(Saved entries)
----

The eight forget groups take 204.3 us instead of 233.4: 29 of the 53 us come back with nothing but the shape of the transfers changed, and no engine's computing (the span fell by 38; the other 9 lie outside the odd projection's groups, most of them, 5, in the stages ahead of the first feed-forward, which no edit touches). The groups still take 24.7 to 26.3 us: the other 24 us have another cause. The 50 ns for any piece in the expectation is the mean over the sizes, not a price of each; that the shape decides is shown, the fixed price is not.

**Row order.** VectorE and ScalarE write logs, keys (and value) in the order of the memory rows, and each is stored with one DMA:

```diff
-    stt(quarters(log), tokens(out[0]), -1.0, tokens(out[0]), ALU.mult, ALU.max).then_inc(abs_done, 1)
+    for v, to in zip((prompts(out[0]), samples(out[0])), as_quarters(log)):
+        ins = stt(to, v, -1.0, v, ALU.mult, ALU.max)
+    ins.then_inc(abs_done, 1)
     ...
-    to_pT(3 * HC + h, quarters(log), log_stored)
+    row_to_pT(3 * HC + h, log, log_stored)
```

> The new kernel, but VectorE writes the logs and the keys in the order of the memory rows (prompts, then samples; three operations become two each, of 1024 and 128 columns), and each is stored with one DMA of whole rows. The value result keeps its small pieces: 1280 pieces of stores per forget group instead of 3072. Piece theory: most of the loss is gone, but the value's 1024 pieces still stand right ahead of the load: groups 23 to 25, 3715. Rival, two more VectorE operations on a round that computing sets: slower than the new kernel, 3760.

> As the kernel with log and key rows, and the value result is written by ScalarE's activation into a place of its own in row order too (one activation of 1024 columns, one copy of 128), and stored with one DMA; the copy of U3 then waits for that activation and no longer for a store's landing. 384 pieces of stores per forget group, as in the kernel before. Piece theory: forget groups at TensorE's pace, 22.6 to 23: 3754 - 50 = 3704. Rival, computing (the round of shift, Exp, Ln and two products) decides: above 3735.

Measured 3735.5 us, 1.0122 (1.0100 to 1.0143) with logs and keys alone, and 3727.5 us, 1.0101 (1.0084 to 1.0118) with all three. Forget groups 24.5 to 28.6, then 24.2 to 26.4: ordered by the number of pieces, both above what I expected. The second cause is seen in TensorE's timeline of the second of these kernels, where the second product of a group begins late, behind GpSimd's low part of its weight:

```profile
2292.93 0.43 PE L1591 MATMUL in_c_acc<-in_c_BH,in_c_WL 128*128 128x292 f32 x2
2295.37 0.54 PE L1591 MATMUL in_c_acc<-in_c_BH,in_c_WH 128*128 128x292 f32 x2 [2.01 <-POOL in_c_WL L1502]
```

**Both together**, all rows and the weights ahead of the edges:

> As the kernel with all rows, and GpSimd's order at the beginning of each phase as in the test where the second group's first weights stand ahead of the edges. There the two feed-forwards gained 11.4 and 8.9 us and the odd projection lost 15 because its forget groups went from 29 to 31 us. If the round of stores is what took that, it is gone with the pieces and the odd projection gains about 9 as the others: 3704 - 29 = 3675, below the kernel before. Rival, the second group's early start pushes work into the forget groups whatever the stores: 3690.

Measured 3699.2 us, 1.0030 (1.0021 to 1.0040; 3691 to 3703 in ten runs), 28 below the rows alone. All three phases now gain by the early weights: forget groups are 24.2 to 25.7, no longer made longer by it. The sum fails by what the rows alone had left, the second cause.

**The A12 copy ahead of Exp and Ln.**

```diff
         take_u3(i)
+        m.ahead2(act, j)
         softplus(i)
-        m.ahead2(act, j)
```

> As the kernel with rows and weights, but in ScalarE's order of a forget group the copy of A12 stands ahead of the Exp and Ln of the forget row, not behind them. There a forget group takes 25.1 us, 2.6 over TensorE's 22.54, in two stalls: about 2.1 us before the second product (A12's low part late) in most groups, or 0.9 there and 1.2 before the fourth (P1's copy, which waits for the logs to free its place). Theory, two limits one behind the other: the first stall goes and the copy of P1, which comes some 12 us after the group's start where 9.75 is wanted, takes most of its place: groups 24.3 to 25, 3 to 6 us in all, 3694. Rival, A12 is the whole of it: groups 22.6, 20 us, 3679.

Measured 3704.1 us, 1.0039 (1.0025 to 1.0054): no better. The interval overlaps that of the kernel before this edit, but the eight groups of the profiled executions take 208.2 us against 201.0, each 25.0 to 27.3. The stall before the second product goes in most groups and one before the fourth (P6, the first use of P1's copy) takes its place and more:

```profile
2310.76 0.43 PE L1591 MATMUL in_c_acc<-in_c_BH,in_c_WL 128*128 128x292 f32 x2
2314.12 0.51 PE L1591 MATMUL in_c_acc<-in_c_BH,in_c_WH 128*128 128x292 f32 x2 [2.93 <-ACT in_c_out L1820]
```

----

Make an exact transcription of the entries above.

The eight forget groups take 204.3 us instead of 233.4: 29 of the 53 us come back with nothing but the shape of the transfers changed, and no engine's computing (the span fell by 38; the other 9 lie outside the odd projection's groups, most of them, 5, in the stages ahead of the first feed-forward, which no edit touches). The groups still take 24.7 to 26.3 us: the other 24 us have another cause. The 50 ns for any piece in the expectation is the mean over the sizes, not a price of each; that the shape decides is shown, the fixed price is not.

**Row order.** VectorE and ScalarE write logs, keys (and value) in the order of the memory rows, and each is stored with one DMA:

```diff
-    stt(quarters(log), tokens(out[0]), -1.0, tokens(out[0]), ALU.mult, ALU.max).then_inc(abs_done, 1)
+    for v, to in zip((prompts(out[0]), samples(out[0])), as_quarters(log)):
+        ins = stt(to, v, -1.0, v, ALU.mult, ALU.max)
+    ins.then_inc(abs_done, 1)
     ...
-    to_pT(3 * HC + h, quarters(log), log_stored)
+    row_to_pT(3 * HC + h, log, log_stored)
```

> The new kernel, but VectorE writes the logs and the keys in the order of the memory rows (prompts, then samples; three operations become two each, of 1024 and 128 columns), and each is stored with one DMA of whole rows. The value result keeps its small pieces: 1280 pieces of stores per forget group instead of 3072. Piece theory: most of the loss is gone, but the value's 1024 pieces still stand right ahead of the load: groups 23 to 25, 3715. Rival, two more VectorE operations on a round that computing sets: slower than the new kernel, 3760.

> As the kernel with log and key rows, and the value result is written by ScalarE's activation into a place of its own in row order too (one activation of 1024 columns, one copy of 128), and stored with one DMA; the copy of U3 then waits for that activation and no longer for a store's landing. 384 pieces of stores per forget group, as in the kernel before. Piece theory: forget groups at TensorE's pace, 22.6 to 23: 3754 - 50 = 3704. Rival, computing (the round of shift, Exp, Ln and two products) decides: above 3735.

Measured 3735.5 us, 1.0122 (1.0100 to 1.0143) with logs and keys alone, and 3727.5 us, 1.0101 (1.0084 to 1.0118) with all three. Forget groups 24.5 to 28.6, then 24.2 to 26.4: ordered by the number of pieces, both above what I expected. The second cause is seen in TensorE's timeline of the second of these kernels, where the second product of a group begins late, behind GpSimd's low part of its weight:

```profile
2292.93 0.43 PE L1591 MATMUL in_c_acc<-in_c_BH,in_c_WL 128*128 128x292 f32 x2
2295.37 0.54 PE L1591 MATMUL in_c_acc<-in_c_BH,in_c_WH 128*128 128x292 f32 x2 [2.01 <-POOL in_c_WL L1502]
```

**Both together**, all rows and the weights ahead of the edges:

> As the kernel with all rows, and GpSimd's order at the beginning of each phase as in the test where the second group's first weights stand ahead of the edges. There the two feed-forwards gained 11.4 and 8.9 us and the odd projection lost 15 because its forget groups went from 29 to 31 us. If the round of stores is what took that, it is gone with the pieces and the odd projection gains about 9 as the others: 3704 - 29 = 3675, below the kernel before. Rival, the second group's early start pushes work into the forget groups whatever the stores: 3690.

Measured 3699.2 us, 1.0030 (1.0021 to 1.0040; 3691 to 3703 in ten runs), 28 below the rows alone. All three phases now gain by the early weights: forget groups are 24.2 to 25.7, no longer made longer by it. The sum fails by what the rows alone had left, the second cause.

**The A12 copy ahead of Exp and Ln.**

```diff
         take_u3(i)
+        m.ahead2(act, j)
         softplus(i)
-        m.ahead2(act, j)
```

> As the kernel with rows and weights, but in ScalarE's order of a forget group the copy of A12 stands ahead of the Exp and Ln of the forget row, not behind them. There a forget group takes 25.1 us, 2.6 over TensorE's 22.54, in two stalls: about 2.1 us before the second product (A12's low part late) in most groups, or 0.9 there and 1.2 before the fourth (P1's copy, which waits for the logs to free its place). Theory, two limits one behind the other: the first stall goes and the copy of P1, which comes some 12 us after the group's start where 9.75 is wanted, takes most of its place: groups 24.3 to 25, 3 to 6 us in all, 3694. Rival, A12 is the whole of it: groups 22.6, 20 us, 3679.

Measured 3704.1 us, 1.0039 (1.0025 to 1.0054): no better. The interval overlaps that of the kernel before this edit, but the eight groups of the profiled executions take 208.2 us against 201.0, each 25.0 to 27.3. The stall before the second product goes in most groups and one before the fourth (P6, the first use of P1's copy) takes its place and more:

```profile
2310.76 0.43 PE L1591 MATMUL in_c_acc<-in_c_BH,in_c_WL 128*128 128x292 f32 x2
2314.12 0.51 PE L1591 MATMUL in_c_acc<-in_c_BH,in_c_WH 128*128 128x292 f32 x2 [2.93 <-ACT in_c_out L1820]
```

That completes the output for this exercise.